INFORMATION
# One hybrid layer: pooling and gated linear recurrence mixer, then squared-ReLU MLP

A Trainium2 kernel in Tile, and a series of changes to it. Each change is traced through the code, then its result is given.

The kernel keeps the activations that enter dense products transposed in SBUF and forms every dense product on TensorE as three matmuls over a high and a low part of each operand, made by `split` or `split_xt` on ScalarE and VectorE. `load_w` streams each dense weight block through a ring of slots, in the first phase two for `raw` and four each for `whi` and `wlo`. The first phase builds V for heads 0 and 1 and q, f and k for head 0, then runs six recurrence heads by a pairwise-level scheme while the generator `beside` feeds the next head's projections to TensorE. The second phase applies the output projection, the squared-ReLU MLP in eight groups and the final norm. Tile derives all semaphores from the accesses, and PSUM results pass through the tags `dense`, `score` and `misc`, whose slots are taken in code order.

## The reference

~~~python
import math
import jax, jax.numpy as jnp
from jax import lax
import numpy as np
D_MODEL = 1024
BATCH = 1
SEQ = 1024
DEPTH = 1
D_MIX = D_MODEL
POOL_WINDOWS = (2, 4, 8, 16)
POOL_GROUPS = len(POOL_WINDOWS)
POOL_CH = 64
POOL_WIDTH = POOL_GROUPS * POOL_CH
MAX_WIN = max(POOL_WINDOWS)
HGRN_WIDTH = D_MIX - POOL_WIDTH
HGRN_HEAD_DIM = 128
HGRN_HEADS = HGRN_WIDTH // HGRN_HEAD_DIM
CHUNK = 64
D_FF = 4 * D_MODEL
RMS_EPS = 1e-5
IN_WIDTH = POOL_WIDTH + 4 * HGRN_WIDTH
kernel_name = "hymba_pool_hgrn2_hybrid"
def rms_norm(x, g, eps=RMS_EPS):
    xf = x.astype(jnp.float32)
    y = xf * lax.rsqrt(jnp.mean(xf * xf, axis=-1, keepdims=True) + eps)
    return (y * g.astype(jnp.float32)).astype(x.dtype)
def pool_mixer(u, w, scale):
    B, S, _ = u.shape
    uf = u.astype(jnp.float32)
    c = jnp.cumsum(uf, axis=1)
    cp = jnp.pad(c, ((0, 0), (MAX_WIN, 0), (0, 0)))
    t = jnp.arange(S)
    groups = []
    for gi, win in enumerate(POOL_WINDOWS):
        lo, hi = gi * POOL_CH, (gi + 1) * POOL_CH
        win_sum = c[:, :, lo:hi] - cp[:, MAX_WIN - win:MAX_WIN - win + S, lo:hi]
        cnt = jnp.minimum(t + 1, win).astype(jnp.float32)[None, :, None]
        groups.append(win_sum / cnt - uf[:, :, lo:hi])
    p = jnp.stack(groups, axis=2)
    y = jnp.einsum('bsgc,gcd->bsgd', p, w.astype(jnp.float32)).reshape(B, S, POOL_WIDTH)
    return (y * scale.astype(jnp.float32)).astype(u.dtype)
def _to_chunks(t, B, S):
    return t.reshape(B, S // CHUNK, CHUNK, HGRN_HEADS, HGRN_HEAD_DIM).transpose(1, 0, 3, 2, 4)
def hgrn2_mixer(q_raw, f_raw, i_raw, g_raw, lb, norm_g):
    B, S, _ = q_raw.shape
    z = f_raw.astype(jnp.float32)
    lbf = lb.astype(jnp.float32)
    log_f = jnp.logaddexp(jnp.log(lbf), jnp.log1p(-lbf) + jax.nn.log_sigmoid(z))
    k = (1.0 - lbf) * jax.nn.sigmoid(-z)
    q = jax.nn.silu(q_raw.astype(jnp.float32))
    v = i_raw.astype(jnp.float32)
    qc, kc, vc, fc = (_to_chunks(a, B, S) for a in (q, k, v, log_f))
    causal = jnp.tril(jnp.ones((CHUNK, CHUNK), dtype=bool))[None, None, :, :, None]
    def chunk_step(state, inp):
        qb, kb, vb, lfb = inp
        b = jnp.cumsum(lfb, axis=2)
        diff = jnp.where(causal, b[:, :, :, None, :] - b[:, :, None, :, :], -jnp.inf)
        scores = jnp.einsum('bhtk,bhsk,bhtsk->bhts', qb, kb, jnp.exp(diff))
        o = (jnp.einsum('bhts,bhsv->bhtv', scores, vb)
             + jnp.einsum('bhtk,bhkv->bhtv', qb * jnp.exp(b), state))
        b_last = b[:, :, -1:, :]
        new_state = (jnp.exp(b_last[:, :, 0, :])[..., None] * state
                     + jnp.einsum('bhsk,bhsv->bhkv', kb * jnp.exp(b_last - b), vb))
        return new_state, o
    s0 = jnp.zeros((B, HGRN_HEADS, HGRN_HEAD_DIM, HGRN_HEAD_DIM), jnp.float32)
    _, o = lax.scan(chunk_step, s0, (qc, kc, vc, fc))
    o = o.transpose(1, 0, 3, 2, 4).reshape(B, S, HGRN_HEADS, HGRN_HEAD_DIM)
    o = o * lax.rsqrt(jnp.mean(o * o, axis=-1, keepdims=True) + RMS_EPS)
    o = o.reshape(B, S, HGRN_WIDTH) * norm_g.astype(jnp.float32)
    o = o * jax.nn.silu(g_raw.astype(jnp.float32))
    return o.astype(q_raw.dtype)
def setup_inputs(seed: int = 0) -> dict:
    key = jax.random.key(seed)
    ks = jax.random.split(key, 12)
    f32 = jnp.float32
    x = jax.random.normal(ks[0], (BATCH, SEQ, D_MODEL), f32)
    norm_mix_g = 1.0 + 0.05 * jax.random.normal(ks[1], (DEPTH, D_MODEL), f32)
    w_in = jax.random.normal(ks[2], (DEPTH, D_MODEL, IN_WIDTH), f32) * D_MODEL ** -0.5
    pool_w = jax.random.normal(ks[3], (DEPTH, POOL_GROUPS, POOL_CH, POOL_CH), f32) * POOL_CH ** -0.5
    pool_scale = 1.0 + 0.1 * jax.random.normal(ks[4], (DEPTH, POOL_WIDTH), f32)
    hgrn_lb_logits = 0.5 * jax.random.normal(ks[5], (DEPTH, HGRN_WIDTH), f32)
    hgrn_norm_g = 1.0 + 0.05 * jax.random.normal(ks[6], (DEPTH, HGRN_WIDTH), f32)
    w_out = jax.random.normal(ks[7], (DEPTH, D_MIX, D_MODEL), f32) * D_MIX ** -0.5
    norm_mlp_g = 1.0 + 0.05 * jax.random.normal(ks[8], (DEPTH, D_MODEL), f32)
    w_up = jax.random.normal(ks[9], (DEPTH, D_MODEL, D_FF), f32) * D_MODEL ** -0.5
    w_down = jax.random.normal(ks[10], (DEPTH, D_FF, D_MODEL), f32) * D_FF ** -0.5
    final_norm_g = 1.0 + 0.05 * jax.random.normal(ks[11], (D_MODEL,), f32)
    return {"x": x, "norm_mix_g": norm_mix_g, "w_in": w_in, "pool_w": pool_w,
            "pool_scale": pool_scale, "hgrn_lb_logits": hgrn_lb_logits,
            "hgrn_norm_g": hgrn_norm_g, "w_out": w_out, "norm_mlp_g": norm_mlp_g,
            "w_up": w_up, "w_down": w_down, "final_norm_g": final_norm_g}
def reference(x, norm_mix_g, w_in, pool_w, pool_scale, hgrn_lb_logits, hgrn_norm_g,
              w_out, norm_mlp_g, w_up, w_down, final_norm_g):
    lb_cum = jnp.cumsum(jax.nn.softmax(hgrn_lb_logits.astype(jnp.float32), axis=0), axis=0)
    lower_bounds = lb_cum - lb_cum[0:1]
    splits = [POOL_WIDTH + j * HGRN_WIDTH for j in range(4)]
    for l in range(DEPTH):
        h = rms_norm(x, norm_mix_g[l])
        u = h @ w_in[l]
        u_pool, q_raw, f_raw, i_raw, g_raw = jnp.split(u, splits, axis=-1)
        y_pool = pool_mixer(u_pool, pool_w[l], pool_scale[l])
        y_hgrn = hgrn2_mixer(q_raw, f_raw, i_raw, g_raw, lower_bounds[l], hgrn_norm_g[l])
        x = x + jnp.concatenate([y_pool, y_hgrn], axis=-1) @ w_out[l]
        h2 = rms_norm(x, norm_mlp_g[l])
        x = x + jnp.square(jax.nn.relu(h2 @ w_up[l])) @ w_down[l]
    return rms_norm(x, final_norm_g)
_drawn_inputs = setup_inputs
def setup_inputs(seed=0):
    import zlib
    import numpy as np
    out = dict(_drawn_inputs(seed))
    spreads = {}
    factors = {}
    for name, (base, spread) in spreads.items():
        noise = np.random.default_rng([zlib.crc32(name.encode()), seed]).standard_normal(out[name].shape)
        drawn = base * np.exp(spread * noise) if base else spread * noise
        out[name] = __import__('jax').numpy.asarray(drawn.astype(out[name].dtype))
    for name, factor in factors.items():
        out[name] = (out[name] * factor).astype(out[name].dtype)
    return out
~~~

ACTIVITY
Transcribe, exactly and without additions, the lines of the records above, beginning with the line that contains "HGRN_HEAD_DIM, HGRN_HEAD_DIM), jnp.float32)" and ending with the line that contains "w_in = jax.random.normal(ks[2], (DEPTH, D_MODEL, IN_WIDTH), f32)", both included.

TASK OUTPUT
    s0 = jnp.zeros((B, HGRN_HEADS, HGRN_HEAD_DIM, HGRN_HEAD_DIM), jnp.float32)
    _, o = lax.scan(chunk_step, s0, (qc, kc, vc, fc))
    o = o.transpose(1, 0, 3, 2, 4).reshape(B, S, HGRN_HEADS, HGRN_HEAD_DIM)
    o = o * lax.rsqrt(jnp.mean(o * o, axis=-1, keepdims=True) + RMS_EPS)
    o = o.reshape(B, S, HGRN_WIDTH) * norm_g.astype(jnp.float32)
    o = o * jax.nn.silu(g_raw.astype(jnp.float32))
    return o.astype(q_raw.dtype)
def setup_inputs(seed: int = 0) -> dict:
    key = jax.random.key(seed)
    ks = jax.random.split(key, 12)
    f32 = jnp.float32
    x = jax.random.normal(ks[0], (BATCH, SEQ, D_MODEL), f32)
    norm_mix_g = 1.0 + 0.05 * jax.random.normal(ks[1], (DEPTH, D_MODEL), f32)
    w_in = jax.random.normal(ks[2], (DEPTH, D_MODEL, IN_WIDTH), f32) * D_MODEL ** -0.5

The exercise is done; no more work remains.